** Opening Input for this task block **

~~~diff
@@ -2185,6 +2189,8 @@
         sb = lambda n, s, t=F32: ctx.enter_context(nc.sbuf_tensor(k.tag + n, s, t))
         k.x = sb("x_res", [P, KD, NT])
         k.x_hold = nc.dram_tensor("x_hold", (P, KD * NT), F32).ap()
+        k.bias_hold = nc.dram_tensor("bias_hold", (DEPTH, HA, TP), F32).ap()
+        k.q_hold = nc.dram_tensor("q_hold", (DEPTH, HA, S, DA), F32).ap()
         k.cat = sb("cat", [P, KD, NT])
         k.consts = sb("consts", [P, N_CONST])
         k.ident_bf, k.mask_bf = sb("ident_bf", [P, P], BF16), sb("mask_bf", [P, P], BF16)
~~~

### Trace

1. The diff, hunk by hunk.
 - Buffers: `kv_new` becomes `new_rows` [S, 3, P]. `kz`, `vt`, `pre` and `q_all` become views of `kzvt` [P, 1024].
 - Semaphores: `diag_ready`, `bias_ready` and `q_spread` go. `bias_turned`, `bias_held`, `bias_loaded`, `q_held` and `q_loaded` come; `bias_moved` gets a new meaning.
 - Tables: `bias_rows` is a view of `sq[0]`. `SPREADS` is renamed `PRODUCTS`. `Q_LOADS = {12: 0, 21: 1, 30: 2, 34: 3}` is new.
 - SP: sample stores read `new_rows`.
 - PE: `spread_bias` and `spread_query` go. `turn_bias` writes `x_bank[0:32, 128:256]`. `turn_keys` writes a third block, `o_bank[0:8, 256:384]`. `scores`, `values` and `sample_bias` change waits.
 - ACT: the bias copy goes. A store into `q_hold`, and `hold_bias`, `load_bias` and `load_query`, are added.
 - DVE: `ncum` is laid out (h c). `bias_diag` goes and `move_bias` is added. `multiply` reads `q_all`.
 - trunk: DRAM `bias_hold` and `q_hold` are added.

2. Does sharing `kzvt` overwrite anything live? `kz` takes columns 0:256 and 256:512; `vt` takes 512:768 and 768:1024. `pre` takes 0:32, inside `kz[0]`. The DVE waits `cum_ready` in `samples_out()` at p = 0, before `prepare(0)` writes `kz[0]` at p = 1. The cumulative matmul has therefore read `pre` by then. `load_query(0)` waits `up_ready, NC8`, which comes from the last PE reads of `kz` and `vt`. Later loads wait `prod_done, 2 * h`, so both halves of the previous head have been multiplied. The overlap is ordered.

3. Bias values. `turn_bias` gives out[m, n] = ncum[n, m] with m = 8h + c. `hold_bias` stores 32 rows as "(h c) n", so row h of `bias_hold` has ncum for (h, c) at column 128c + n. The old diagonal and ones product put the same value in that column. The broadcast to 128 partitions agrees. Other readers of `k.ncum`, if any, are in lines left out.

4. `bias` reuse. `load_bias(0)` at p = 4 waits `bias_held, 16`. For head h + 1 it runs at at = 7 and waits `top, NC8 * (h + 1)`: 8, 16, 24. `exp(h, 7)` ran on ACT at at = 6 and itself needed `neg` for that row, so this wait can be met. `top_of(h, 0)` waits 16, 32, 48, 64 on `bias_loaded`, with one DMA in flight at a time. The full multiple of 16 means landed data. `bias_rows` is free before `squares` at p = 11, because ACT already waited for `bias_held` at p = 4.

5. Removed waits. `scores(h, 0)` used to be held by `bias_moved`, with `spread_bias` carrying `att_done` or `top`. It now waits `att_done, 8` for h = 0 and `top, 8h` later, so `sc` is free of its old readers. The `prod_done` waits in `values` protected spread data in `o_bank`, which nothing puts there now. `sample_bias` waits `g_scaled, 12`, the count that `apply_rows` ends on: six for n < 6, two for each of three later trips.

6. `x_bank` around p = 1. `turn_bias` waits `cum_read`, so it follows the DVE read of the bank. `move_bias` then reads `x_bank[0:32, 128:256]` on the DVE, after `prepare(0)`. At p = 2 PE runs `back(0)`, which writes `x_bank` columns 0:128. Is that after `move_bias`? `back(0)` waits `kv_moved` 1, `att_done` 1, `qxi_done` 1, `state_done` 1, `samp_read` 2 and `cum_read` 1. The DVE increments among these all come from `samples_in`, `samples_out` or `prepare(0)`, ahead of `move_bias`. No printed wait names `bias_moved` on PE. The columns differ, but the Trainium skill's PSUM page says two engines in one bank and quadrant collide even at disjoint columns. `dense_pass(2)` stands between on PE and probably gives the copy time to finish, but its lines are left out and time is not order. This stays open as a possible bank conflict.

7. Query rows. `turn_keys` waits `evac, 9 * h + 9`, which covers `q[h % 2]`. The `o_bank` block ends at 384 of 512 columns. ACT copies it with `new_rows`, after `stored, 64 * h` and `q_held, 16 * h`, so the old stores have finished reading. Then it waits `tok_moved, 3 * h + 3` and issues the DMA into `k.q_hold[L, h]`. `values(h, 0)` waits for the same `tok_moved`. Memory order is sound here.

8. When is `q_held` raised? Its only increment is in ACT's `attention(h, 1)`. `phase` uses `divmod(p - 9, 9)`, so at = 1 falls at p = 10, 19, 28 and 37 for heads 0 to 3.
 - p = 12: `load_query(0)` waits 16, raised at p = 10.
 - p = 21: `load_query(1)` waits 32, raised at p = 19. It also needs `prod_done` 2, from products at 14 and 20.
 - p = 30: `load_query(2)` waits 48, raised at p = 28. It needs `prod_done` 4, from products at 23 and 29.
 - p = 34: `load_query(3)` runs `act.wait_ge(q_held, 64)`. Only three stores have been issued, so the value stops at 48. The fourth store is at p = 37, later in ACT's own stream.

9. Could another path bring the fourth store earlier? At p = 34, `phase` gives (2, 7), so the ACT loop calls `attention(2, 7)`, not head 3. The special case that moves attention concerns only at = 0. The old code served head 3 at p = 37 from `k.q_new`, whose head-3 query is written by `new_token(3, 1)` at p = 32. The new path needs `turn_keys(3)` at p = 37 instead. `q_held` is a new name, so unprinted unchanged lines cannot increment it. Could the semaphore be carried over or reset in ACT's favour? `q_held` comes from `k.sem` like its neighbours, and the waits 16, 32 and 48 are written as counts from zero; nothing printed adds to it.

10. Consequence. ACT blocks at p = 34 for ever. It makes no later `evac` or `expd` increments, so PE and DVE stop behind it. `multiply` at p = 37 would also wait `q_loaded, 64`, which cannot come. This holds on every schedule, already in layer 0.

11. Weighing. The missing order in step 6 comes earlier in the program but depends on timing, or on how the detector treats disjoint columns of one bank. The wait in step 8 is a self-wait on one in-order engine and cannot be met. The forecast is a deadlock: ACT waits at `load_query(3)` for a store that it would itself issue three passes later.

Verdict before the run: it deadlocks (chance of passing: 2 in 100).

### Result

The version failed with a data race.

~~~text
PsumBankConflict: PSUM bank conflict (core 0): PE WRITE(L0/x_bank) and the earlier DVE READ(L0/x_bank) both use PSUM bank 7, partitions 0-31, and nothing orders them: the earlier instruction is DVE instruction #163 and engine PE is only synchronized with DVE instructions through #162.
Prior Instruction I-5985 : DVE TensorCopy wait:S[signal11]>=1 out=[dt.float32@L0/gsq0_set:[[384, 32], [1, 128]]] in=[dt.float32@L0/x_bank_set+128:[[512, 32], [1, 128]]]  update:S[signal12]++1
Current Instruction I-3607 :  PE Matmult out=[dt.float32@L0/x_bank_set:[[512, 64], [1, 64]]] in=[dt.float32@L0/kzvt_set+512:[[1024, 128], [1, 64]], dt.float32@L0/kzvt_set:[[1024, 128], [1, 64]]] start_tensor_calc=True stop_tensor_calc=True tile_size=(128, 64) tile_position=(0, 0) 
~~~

** Closing Input for this task block **

To do: Lines that contain "multiply" should be pulled from the entries above and reported.

Response to the exercise:
 - DVE: `ncum` is laid out (h c). `bias_diag` goes and `move_bias` is added. `multiply` reads `q_all`.
10. Consequence. ACT blocks at p = 34 for ever. It makes no later `evac` or `expd` increments, so PE and DVE stop behind it. `multiply` at p = 37 would also wait `q_loaded, 64`, which cannot come. This holds on every schedule, already in layer 0.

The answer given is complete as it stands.